#### Instructions for the task
Each line from the start of the data below through the one containing "LN_EPS = 1e-5" must be reproduced exactly.

#### Supplied data
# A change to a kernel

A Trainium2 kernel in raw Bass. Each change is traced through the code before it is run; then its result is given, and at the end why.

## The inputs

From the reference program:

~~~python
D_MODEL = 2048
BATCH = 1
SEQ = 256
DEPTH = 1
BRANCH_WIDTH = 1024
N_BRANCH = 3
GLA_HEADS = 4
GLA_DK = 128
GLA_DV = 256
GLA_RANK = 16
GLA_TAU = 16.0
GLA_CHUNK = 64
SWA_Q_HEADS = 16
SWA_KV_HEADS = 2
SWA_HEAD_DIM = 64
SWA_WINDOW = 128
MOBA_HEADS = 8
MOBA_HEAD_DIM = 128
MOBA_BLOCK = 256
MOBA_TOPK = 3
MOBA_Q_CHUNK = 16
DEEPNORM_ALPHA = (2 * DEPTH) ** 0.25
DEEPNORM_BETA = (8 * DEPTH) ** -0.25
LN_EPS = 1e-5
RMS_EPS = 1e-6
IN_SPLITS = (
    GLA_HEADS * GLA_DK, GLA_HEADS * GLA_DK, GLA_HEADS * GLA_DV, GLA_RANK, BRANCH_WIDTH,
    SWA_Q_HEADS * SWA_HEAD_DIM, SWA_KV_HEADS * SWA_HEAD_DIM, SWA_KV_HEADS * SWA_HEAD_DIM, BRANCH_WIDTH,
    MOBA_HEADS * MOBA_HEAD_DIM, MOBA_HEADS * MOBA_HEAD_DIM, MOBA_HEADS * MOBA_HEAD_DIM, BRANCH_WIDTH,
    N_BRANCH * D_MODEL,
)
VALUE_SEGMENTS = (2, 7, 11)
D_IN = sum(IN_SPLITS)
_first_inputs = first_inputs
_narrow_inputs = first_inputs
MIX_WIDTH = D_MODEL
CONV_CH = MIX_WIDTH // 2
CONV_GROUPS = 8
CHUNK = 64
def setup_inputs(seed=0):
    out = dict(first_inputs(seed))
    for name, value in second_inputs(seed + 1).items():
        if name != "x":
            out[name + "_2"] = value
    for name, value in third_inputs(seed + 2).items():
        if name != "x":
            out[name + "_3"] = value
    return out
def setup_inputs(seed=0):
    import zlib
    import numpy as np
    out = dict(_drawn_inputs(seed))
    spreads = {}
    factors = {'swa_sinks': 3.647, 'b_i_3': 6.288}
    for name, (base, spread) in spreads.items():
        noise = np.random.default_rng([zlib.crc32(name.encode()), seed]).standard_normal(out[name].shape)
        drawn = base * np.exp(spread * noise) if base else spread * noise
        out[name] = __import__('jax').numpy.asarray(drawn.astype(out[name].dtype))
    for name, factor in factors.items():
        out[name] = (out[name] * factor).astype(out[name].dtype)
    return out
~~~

#### Task solution
# A change to a kernel

A Trainium2 kernel in raw Bass. Each change is traced through the code before it is run; then its result is given, and at the end why.

## The inputs

From the reference program:

~~~python
D_MODEL = 2048
BATCH = 1
SEQ = 256
DEPTH = 1
BRANCH_WIDTH = 1024
N_BRANCH = 3
GLA_HEADS = 4
GLA_DK = 128
GLA_DV = 256
GLA_RANK = 16
GLA_TAU = 16.0
GLA_CHUNK = 64
SWA_Q_HEADS = 16
SWA_KV_HEADS = 2
SWA_HEAD_DIM = 64
SWA_WINDOW = 128
MOBA_HEADS = 8
MOBA_HEAD_DIM = 128
MOBA_BLOCK = 256
MOBA_TOPK = 3
MOBA_Q_CHUNK = 16
DEEPNORM_ALPHA = (2 * DEPTH) ** 0.25
DEEPNORM_BETA = (8 * DEPTH) ** -0.25
LN_EPS = 1e-5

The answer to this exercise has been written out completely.